- [Required action]: Extract all lines that hold "follows" from the records below.

Stored records:
★ ★ ★ ★

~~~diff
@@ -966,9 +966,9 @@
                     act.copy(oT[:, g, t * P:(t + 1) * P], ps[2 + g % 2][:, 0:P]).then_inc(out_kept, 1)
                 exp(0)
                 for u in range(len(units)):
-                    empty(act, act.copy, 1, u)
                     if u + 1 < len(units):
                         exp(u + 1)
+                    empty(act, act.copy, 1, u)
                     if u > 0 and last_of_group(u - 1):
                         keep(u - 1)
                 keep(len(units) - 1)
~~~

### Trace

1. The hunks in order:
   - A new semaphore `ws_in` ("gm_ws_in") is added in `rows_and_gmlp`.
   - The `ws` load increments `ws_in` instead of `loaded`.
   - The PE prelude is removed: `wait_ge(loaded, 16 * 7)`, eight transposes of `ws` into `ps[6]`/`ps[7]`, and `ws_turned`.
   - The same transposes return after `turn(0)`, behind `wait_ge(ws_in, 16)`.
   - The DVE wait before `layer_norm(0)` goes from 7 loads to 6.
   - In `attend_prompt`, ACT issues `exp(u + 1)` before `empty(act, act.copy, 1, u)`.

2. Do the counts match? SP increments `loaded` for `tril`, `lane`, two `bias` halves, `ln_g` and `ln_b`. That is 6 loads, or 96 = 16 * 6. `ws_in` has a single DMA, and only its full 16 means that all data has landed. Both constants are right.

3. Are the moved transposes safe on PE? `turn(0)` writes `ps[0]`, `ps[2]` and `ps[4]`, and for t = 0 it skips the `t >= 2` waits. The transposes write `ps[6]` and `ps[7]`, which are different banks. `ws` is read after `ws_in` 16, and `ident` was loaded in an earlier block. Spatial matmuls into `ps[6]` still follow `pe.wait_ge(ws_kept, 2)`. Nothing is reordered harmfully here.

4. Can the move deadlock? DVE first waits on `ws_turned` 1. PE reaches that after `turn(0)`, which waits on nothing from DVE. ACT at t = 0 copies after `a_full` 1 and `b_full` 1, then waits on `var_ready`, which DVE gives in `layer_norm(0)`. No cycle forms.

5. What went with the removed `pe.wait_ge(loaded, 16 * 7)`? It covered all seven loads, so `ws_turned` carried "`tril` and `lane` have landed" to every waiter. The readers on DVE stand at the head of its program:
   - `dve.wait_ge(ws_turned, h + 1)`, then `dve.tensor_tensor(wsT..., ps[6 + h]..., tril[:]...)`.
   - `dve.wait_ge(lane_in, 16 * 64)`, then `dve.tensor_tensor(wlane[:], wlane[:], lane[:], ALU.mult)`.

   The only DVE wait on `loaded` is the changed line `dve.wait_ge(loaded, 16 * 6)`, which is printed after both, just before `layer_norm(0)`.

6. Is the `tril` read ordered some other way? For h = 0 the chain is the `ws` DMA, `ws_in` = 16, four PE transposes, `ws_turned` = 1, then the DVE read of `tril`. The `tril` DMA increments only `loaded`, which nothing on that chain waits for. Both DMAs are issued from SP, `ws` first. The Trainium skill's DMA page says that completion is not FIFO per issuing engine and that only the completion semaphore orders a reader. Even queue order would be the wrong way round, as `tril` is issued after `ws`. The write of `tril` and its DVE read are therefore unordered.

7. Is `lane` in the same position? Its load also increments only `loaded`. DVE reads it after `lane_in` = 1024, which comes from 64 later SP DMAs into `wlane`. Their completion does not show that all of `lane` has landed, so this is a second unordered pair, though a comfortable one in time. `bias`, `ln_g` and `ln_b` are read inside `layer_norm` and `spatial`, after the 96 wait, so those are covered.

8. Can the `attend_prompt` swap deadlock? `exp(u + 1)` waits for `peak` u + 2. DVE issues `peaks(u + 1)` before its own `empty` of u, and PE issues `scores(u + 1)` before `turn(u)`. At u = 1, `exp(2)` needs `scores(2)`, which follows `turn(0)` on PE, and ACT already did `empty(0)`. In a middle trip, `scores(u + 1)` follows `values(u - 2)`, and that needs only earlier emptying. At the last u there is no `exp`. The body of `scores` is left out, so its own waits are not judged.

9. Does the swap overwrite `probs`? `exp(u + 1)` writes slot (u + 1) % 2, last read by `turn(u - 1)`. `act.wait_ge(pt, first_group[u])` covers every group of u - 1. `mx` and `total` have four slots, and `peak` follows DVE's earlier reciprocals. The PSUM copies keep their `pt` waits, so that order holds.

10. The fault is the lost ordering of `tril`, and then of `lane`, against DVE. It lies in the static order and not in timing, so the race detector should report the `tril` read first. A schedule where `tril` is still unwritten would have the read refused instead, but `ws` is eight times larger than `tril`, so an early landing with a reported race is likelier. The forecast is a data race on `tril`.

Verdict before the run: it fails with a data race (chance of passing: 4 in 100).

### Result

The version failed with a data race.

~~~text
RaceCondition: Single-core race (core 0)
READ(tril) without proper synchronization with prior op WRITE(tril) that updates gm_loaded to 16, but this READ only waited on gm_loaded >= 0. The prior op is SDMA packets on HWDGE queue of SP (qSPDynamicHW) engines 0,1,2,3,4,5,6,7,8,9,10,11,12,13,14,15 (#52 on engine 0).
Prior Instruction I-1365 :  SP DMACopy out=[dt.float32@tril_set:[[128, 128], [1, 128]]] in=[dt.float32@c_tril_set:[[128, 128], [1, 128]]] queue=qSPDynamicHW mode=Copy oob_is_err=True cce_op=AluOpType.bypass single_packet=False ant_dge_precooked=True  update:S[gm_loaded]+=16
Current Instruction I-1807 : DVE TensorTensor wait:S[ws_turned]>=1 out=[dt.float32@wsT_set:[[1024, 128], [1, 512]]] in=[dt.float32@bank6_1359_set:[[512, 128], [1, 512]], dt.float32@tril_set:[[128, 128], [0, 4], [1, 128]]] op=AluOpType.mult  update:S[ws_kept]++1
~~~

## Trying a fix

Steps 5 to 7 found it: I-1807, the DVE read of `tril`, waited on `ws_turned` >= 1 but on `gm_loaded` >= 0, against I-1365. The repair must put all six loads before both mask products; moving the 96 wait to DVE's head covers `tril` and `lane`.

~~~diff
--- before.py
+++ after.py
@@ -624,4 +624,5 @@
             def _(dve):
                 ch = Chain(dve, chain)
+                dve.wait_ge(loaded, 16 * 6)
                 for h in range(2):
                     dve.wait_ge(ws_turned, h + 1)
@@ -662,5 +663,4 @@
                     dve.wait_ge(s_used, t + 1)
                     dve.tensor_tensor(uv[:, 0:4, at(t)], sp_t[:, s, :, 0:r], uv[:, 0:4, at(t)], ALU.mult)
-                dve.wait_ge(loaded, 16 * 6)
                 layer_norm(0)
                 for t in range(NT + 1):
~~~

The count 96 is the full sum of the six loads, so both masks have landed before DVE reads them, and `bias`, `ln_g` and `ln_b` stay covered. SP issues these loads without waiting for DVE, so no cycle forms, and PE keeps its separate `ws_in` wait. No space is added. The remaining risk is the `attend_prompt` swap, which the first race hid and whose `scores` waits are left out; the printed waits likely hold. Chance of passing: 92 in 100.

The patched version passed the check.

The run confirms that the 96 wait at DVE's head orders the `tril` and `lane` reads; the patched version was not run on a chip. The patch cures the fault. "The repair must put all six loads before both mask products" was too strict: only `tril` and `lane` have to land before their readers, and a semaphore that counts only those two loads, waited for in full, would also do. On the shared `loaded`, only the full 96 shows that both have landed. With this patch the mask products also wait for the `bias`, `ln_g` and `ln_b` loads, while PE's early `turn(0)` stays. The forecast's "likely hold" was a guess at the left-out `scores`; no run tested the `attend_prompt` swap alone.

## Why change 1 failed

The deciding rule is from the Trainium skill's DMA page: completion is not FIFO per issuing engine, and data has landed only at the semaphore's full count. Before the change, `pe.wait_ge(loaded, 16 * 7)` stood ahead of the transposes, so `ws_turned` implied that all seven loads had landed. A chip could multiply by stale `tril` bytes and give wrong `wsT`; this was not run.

★ ★ ★ ★

- [Problem solution]:
8. Can the `attend_prompt` swap deadlock? `exp(u + 1)` waits for `peak` u + 2. DVE issues `peaks(u + 1)` before its own `empty` of u, and PE issues `scores(u + 1)` before `turn(u)`. At u = 1, `exp(2)` needs `scores(2)`, which follows `turn(0)` on PE, and ACT already did `empty(0)`. In a middle trip, `scores(u + 1)` follows `values(u - 2)`, and that needs only earlier emptying. At the last u there is no `exp`. The body of `scores` is left out, so its own waits are not judged.
9. Does the swap overwrite `probs`? `exp(u + 1)` writes slot (u + 1) % 2, last read by `turn(u - 1)`. `act.wait_ge(pt, first_group[u])` covers every group of u - 1. `mx` and `total` have four slots, and `peak` follows DVE's earlier reciprocals. The PSUM copies keep their `pt` waits, so that order holds.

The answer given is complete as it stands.